▸ **TASK OBJECTIVE**
For the data below, give again exactly the lines from the one containing "8. b=0, first" through the one containing "10. Indexing of", both ends included, and no others.

(Beginning of DATA SECTION)

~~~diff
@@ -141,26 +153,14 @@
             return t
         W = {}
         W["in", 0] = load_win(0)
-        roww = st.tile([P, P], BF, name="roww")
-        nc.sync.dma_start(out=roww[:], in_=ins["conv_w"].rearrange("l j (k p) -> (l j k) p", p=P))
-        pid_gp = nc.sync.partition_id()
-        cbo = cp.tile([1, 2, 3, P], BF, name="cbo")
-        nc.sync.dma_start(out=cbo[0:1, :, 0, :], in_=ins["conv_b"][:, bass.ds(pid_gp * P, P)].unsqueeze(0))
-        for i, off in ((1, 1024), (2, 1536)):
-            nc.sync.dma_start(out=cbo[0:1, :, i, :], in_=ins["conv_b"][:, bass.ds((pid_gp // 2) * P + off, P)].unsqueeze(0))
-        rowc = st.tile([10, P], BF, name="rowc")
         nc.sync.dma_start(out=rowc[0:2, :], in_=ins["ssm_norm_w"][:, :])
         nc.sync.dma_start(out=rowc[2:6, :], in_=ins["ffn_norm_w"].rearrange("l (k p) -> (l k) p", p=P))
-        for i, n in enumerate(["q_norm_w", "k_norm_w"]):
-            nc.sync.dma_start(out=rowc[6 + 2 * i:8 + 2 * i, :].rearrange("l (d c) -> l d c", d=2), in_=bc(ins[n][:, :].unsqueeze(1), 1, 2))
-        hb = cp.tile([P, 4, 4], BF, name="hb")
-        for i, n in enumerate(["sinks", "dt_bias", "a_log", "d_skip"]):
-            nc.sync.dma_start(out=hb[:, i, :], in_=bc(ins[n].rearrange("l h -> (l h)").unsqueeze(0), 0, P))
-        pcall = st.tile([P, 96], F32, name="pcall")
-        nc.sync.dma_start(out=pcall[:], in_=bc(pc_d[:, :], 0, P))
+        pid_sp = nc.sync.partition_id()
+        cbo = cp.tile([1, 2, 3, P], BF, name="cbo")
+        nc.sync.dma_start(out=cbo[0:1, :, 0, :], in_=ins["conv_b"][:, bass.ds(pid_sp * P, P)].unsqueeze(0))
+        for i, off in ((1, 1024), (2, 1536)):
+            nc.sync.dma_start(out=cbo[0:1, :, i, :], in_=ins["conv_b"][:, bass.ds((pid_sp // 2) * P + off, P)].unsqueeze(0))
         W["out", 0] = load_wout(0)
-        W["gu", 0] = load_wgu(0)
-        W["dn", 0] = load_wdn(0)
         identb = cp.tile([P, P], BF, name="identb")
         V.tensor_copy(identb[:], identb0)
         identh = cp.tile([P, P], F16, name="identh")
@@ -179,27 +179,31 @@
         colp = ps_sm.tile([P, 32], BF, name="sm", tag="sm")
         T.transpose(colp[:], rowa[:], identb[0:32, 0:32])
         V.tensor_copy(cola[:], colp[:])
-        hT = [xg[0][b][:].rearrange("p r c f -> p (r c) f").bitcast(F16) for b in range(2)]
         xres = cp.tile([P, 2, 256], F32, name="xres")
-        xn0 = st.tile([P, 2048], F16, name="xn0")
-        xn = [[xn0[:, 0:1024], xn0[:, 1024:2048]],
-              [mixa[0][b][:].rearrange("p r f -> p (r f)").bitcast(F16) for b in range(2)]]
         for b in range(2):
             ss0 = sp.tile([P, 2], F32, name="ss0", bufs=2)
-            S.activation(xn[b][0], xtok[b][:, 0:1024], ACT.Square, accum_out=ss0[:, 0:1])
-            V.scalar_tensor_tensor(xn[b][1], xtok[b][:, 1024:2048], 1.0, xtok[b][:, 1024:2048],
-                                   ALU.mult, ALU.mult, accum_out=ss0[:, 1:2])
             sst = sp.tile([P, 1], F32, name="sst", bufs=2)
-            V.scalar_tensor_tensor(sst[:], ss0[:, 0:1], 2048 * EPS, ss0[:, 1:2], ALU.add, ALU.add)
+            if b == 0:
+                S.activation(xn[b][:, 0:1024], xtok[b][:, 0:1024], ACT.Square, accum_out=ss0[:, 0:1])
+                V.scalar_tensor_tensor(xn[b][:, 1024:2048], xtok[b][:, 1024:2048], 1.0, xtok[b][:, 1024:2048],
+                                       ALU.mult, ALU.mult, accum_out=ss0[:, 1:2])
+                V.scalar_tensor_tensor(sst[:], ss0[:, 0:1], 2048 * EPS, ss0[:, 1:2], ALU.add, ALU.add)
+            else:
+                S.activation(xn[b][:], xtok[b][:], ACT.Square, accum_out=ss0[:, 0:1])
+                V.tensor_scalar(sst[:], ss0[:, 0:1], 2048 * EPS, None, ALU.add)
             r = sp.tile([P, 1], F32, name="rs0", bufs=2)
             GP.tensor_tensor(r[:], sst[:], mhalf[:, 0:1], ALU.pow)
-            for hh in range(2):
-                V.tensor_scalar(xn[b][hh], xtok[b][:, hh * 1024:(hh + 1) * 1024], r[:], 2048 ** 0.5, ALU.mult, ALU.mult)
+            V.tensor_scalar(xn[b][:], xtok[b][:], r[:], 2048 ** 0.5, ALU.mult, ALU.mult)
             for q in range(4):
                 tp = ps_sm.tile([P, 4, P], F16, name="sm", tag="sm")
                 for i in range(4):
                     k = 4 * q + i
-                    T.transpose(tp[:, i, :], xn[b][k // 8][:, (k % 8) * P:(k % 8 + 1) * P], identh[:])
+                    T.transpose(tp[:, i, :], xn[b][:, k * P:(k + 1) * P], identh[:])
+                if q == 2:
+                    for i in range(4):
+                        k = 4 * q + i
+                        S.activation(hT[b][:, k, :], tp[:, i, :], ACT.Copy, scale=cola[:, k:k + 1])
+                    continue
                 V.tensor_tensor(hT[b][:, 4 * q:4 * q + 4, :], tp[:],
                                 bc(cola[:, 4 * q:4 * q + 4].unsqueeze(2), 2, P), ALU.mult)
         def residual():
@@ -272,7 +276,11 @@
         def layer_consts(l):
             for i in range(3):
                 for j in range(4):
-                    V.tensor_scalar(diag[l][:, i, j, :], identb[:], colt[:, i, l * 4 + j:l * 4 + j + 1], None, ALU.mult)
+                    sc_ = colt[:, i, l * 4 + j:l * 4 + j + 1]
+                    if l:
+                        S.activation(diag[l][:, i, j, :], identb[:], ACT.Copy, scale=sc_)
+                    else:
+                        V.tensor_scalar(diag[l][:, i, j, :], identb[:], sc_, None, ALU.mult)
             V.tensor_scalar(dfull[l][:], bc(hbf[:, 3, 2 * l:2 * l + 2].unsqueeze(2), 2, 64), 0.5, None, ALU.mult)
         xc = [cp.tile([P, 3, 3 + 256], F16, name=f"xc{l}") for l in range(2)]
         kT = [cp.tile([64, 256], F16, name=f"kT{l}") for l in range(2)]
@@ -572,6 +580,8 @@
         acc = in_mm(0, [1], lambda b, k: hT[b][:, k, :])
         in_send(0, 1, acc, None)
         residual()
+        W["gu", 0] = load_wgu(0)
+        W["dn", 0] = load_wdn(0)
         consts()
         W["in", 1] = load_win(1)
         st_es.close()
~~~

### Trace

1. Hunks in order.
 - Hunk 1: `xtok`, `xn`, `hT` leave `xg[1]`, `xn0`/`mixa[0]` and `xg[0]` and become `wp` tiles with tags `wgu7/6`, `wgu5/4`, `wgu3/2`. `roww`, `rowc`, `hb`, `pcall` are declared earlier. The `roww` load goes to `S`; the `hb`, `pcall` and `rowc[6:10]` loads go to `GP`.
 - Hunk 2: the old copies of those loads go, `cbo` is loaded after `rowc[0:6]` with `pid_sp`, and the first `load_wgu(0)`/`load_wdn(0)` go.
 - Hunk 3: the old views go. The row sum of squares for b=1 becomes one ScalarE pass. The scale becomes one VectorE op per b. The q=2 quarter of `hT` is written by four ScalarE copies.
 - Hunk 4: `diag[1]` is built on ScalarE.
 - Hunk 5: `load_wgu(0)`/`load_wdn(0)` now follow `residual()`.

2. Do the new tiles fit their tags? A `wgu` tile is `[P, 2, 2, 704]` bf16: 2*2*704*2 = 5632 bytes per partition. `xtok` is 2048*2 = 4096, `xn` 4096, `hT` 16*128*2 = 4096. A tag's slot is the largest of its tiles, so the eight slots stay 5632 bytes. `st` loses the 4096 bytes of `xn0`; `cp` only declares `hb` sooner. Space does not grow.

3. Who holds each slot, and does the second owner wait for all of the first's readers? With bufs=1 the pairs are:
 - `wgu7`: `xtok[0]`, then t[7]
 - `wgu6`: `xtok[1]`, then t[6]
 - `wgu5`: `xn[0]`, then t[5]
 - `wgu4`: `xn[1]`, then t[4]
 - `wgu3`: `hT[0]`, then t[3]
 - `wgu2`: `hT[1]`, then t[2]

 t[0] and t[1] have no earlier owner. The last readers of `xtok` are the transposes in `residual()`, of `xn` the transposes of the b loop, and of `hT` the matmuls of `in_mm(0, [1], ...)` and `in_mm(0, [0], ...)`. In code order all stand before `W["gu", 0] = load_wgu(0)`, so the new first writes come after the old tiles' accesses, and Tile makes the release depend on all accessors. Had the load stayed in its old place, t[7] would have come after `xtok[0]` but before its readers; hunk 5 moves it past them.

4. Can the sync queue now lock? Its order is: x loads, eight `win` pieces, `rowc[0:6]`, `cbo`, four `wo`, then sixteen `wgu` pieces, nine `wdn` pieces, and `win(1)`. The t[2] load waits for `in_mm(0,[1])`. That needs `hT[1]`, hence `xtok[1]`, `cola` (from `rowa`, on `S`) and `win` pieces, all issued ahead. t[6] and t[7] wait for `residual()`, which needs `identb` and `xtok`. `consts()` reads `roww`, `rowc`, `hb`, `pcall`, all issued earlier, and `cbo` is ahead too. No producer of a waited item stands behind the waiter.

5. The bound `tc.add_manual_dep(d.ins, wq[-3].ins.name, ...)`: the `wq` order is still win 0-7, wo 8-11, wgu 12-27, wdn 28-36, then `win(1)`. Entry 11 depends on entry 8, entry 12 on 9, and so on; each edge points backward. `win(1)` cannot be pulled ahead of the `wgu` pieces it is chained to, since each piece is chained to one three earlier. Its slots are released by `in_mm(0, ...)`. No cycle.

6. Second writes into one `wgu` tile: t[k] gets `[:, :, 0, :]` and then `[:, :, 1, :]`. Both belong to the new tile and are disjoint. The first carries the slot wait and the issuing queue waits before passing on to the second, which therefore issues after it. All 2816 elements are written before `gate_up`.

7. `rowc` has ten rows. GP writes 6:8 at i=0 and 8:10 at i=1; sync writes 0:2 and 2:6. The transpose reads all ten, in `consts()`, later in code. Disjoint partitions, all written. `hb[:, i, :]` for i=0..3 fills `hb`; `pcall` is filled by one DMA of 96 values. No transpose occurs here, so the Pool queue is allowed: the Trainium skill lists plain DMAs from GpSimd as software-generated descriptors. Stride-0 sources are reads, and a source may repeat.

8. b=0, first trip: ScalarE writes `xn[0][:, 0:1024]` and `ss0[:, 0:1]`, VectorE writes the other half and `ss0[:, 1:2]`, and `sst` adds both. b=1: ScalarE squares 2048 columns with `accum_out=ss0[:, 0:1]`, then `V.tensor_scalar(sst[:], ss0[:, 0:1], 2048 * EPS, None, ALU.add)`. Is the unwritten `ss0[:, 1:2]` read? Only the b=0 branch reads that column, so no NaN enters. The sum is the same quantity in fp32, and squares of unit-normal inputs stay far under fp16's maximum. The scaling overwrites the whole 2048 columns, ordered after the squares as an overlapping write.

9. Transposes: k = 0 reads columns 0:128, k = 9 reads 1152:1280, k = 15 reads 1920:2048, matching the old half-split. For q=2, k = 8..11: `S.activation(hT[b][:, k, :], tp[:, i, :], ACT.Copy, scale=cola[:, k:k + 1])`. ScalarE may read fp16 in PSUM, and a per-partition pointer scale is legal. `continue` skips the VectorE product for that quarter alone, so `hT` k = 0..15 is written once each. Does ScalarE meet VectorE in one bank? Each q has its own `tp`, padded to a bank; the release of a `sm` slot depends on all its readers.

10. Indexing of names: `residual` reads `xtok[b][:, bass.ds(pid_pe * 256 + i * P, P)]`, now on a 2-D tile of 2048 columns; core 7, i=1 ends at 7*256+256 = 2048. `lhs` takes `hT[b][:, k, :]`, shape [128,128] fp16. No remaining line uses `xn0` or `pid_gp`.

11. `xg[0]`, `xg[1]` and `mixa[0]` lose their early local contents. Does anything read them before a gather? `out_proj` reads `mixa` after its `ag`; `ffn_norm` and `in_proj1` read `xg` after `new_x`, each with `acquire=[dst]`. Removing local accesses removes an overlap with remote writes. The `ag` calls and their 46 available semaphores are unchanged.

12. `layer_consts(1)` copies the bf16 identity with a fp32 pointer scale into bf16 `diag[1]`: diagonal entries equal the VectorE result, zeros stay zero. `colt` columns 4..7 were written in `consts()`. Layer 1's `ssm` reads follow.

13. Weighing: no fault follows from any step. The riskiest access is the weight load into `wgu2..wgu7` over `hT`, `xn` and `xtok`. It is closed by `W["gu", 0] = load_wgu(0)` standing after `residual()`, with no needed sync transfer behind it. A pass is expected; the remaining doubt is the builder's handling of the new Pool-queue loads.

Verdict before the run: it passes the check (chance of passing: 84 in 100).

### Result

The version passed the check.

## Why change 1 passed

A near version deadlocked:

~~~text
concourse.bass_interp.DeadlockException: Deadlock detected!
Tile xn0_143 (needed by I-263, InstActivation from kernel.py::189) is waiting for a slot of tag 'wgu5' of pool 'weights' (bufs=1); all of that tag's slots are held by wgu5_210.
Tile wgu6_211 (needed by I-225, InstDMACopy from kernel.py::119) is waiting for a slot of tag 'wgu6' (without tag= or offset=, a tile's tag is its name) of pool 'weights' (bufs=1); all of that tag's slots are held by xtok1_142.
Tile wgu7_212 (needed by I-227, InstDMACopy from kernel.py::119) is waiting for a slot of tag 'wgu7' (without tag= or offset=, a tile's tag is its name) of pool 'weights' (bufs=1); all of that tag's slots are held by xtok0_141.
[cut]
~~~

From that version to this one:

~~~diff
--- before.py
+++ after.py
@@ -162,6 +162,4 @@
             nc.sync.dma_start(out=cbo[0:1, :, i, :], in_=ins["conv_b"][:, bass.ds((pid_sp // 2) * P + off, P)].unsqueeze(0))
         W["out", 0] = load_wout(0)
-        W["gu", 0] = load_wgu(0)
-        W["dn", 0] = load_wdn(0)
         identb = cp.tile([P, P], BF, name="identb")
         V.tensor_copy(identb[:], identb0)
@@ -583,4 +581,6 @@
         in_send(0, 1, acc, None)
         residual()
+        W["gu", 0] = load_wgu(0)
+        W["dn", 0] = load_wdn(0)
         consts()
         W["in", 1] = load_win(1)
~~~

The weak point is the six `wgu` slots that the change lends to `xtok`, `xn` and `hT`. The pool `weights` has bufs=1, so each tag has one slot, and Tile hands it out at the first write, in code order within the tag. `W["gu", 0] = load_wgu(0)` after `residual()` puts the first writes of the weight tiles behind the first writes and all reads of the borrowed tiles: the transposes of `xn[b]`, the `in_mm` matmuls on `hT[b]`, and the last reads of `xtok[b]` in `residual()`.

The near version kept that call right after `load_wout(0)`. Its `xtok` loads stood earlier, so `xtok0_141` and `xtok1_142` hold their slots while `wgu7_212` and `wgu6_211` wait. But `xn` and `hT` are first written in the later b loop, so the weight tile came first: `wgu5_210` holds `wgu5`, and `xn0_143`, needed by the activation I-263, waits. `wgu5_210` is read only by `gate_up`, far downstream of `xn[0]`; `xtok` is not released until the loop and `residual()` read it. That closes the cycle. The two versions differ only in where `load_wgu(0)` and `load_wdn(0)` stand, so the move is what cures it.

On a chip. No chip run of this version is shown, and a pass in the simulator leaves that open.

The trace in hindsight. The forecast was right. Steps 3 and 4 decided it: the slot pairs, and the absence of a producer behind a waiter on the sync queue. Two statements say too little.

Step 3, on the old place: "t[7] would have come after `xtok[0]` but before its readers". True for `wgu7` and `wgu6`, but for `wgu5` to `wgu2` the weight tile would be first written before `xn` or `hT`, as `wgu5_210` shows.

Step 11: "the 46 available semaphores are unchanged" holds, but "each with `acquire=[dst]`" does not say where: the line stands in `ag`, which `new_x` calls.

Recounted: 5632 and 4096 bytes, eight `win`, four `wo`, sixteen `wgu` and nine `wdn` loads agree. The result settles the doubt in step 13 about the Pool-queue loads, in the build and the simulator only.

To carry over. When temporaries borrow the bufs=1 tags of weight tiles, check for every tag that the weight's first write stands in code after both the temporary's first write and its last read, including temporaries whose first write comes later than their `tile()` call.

(End of DATA SECTION)

▸ **COMPLETED TASK**
8. b=0, first trip: ScalarE writes `xn[0][:, 0:1024]` and `ss0[:, 0:1]`, VectorE writes the other half and `ss0[:, 1:2]`, and `sst` adds both. b=1: ScalarE squares 2048 columns with `accum_out=ss0[:, 0:1]`, then `V.tensor_scalar(sst[:], ss0[:, 0:1], 2048 * EPS, None, ALU.add)`. Is the unwritten `ss0[:, 1:2]` read? Only the b=0 branch reads that column, so no NaN enters. The sum is the same quantity in fp32, and squares of unit-normal inputs stay far under fp16's maximum. The scaling overwrites the whole 2048 columns, ordered after the squares as an overlapping write.

9. Transposes: k = 0 reads columns 0:128, k = 9 reads 1152:1280, k = 15 reads 1920:2048, matching the old half-split. For q=2, k = 8..11: `S.activation(hT[b][:, k, :], tp[:, i, :], ACT.Copy, scale=cola[:, k:k + 1])`. ScalarE may read fp16 in PSUM, and a per-partition pointer scale is legal. `continue` skips the VectorE product for that quarter alone, so `hT` k = 0..15 is written once each. Does ScalarE meet VectorE in one bank? Each q has its own `tp`, padded to a bank; the release of a `sm` slot depends on all its readers.

10. Indexing of names: `residual` reads `xtok[b][:, bass.ds(pid_pe * 256 + i * P, P)]`, now on a 2-D tile of 2048 columns; core 7, i=1 ends at 7*256+256 = 2048. `lhs` takes `hT[b][:, k, :]`, shape [128,128] fp16. No remaining line uses `xn0` or `pid_gp`.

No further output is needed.